__EXERCISE AIM__.
Take every line from the records below that includes the word "PSUM".

__INPUT__.
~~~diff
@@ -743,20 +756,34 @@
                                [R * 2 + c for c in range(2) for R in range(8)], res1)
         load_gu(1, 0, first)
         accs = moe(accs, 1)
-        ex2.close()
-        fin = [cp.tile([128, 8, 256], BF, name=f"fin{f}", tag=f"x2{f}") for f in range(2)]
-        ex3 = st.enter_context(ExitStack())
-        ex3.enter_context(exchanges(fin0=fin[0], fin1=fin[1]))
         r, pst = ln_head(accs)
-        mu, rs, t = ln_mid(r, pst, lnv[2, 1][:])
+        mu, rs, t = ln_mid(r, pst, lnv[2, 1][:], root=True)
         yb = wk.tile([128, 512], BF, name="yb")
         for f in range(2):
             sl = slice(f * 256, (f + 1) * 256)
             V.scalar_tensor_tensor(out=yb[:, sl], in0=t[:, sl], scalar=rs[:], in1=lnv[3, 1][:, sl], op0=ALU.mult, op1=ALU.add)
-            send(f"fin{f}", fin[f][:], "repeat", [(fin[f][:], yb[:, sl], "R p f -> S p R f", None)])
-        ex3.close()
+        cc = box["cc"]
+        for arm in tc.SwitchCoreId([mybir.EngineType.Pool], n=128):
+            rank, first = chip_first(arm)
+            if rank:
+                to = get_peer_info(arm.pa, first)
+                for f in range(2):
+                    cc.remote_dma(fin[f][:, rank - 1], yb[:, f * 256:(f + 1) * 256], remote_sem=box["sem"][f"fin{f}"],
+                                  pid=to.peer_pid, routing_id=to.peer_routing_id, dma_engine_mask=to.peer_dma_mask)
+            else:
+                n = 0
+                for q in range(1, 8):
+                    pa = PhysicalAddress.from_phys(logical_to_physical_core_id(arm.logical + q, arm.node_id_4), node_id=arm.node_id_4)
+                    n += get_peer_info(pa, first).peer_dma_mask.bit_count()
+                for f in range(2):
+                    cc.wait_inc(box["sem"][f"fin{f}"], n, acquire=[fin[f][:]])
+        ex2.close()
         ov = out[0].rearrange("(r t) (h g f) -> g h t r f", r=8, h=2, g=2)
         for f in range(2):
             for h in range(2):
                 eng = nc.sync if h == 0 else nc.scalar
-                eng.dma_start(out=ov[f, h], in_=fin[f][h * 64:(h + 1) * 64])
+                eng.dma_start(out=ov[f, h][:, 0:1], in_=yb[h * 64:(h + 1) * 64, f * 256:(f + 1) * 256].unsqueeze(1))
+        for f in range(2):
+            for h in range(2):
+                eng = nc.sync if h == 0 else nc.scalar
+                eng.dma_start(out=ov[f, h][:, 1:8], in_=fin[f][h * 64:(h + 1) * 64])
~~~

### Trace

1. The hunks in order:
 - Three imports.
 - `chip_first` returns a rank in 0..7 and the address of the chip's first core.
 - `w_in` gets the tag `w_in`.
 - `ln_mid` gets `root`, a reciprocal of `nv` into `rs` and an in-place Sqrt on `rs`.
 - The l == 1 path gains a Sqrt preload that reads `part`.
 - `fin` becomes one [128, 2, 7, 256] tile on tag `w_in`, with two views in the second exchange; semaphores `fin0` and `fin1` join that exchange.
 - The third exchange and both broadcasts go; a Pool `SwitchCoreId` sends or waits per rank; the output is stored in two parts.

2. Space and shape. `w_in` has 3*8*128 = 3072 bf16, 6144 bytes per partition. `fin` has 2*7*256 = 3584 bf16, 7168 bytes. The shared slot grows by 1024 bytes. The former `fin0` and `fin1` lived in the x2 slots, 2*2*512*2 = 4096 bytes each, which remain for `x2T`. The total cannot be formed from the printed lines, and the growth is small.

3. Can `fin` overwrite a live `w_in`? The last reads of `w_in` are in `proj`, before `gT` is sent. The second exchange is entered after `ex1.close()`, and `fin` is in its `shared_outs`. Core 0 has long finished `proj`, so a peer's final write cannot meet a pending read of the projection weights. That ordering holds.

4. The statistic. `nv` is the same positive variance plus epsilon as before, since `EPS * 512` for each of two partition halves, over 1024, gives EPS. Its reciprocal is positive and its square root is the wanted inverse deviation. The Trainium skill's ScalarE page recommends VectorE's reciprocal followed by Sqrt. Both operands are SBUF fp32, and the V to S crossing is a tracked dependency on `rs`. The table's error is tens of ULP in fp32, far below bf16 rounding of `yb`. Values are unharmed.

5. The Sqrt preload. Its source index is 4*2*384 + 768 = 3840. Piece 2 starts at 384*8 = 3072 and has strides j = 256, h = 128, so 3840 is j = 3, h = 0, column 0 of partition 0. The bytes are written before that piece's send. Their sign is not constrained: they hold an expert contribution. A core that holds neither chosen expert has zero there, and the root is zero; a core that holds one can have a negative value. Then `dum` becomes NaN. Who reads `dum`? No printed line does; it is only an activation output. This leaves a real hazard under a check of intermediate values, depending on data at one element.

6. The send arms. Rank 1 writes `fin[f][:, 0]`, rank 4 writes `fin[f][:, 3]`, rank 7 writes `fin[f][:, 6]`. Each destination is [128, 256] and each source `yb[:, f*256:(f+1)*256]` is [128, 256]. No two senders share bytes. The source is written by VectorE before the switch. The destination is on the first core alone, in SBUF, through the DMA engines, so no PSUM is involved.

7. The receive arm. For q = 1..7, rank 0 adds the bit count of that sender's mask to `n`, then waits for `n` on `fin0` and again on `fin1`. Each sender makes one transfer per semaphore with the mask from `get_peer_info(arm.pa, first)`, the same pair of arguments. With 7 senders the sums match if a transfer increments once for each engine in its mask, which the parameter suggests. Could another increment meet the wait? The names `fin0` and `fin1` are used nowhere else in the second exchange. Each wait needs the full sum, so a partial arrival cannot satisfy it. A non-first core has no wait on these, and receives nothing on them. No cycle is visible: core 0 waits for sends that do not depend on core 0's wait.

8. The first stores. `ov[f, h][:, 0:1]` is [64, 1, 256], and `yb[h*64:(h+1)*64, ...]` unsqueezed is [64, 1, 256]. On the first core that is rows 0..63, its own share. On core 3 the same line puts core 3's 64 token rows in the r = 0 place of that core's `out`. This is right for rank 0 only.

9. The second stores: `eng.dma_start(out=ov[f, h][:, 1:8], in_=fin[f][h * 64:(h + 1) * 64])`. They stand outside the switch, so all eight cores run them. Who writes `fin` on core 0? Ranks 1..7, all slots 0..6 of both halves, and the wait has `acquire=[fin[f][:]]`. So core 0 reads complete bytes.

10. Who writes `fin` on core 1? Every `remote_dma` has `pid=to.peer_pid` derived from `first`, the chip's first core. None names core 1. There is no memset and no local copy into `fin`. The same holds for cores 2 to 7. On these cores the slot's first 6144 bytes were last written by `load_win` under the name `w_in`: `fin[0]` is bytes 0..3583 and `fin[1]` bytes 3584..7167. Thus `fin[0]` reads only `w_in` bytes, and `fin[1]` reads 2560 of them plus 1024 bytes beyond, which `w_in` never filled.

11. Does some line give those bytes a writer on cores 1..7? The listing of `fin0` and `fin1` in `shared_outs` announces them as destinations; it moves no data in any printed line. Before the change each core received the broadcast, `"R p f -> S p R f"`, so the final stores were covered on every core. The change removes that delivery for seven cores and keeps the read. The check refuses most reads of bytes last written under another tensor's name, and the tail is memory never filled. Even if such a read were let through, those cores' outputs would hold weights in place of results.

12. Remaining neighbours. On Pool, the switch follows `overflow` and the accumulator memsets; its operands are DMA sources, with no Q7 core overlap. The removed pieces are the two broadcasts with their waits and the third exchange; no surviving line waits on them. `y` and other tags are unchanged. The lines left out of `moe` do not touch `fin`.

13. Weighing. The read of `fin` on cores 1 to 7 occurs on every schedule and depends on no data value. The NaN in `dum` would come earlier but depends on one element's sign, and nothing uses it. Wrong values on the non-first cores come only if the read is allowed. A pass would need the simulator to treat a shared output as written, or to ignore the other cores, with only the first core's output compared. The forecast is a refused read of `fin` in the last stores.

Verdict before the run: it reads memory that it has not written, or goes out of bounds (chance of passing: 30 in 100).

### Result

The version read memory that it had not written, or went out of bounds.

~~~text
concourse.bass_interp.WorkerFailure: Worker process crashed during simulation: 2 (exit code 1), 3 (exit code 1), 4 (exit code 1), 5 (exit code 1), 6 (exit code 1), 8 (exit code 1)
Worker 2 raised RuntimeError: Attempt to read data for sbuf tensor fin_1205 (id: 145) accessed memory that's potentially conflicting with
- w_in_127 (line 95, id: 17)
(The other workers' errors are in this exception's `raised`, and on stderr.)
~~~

...

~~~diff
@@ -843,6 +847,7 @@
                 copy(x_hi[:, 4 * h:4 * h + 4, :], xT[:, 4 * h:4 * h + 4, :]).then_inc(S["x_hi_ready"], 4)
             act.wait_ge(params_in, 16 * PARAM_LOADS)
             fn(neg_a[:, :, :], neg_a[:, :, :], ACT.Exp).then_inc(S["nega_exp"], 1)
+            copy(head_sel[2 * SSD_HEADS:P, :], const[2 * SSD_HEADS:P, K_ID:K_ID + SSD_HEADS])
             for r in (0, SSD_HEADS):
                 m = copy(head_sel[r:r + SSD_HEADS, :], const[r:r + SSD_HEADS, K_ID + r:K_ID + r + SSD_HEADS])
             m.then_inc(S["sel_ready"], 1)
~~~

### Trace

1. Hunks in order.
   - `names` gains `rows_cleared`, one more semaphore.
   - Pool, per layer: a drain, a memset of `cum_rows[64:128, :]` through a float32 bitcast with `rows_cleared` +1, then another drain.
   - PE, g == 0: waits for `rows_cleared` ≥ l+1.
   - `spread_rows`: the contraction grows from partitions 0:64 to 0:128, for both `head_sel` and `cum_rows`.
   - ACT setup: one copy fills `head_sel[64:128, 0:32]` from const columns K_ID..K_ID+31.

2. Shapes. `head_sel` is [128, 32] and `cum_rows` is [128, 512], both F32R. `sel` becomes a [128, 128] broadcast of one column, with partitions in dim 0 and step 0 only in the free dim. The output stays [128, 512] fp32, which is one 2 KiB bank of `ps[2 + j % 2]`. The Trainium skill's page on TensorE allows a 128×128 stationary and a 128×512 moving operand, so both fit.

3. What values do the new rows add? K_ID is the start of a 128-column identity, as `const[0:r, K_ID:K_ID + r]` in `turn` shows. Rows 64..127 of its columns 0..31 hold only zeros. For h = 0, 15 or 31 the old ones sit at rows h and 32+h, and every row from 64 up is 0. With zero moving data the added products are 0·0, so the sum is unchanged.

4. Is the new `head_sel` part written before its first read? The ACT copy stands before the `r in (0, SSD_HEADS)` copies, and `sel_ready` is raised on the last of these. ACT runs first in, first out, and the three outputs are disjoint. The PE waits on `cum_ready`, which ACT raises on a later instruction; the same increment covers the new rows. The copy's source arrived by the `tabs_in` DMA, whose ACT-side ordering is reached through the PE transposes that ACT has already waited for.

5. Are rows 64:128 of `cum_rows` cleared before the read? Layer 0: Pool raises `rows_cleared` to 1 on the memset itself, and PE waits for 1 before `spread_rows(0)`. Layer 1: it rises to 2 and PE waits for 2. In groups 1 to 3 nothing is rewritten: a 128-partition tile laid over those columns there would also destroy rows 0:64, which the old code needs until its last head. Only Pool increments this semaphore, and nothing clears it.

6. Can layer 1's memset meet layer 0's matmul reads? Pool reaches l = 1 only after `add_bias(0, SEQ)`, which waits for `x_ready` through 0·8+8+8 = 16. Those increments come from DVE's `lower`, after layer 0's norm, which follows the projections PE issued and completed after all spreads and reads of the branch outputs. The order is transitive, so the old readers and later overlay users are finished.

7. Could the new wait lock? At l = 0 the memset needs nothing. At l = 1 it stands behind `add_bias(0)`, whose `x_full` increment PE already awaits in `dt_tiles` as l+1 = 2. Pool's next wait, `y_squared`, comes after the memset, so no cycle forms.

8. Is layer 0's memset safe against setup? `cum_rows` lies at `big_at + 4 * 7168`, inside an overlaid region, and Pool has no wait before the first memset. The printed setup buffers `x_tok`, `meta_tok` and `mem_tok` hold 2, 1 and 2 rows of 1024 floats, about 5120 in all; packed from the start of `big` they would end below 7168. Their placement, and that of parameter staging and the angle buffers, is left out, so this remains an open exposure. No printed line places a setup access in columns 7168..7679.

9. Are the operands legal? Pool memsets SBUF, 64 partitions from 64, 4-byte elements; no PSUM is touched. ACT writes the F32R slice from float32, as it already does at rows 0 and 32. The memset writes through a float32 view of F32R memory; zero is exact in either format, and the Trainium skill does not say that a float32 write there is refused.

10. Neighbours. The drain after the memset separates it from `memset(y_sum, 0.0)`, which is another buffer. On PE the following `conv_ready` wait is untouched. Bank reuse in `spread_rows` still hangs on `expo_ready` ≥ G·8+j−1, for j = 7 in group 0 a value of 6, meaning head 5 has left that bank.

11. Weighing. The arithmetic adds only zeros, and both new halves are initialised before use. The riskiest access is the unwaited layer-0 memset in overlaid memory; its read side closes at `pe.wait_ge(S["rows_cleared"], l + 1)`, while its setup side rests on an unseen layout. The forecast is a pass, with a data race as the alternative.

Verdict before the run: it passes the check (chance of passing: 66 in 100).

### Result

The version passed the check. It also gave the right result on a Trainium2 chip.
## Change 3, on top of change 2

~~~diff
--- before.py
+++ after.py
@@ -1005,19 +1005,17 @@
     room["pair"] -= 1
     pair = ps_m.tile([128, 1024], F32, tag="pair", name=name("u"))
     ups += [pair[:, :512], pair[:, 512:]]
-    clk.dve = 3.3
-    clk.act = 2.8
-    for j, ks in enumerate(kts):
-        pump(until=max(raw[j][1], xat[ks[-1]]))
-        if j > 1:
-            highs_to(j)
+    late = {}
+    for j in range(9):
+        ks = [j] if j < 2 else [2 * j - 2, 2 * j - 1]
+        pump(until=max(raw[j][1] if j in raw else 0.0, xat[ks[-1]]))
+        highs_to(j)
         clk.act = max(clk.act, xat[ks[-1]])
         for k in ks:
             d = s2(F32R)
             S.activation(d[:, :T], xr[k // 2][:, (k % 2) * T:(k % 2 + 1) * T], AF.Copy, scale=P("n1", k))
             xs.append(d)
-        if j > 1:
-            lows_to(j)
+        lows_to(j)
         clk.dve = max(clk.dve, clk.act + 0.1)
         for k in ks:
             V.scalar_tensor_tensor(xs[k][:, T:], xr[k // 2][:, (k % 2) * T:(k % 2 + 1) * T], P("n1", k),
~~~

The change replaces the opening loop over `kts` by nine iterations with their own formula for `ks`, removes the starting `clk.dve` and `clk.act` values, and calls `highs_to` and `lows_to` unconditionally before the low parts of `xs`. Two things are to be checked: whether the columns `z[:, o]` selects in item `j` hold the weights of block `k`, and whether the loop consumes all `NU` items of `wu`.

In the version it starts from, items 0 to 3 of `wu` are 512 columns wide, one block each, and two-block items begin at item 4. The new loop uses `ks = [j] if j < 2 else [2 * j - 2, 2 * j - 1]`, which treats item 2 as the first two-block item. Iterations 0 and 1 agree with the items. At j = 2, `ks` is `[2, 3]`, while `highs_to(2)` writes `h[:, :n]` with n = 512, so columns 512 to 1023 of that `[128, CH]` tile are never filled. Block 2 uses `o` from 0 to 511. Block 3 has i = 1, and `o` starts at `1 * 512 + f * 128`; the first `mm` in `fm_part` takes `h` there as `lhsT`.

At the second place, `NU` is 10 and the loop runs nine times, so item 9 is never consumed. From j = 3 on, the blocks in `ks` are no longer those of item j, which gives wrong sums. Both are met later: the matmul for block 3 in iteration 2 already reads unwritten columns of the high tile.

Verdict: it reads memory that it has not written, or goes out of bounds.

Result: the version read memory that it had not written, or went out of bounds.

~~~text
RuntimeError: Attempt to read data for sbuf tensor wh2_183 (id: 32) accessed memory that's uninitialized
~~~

__REPLY TO THE TASK__.
6. The send arms. Rank 1 writes `fin[f][:, 0]`, rank 4 writes `fin[f][:, 3]`, rank 7 writes `fin[f][:, 6]`. Each destination is [128, 256] and each source `yb[:, f*256:(f+1)*256]` is [128, 256]. No two senders share bytes. The source is written by VectorE before the switch. The destination is on the first core alone, in SBUF, through the DMA engines, so no PSUM is involved.
9. Are the operands legal? Pool memsets SBUF, 64 partitions from 64, 4-byte elements; no PSUM is touched. ACT writes the F32R slice from float32, as it already does at rows 0 and 32. The memset writes through a float32 view of F32R memory; zero is exact in either format, and the Trainium skill does not say that a float32 write there is refused.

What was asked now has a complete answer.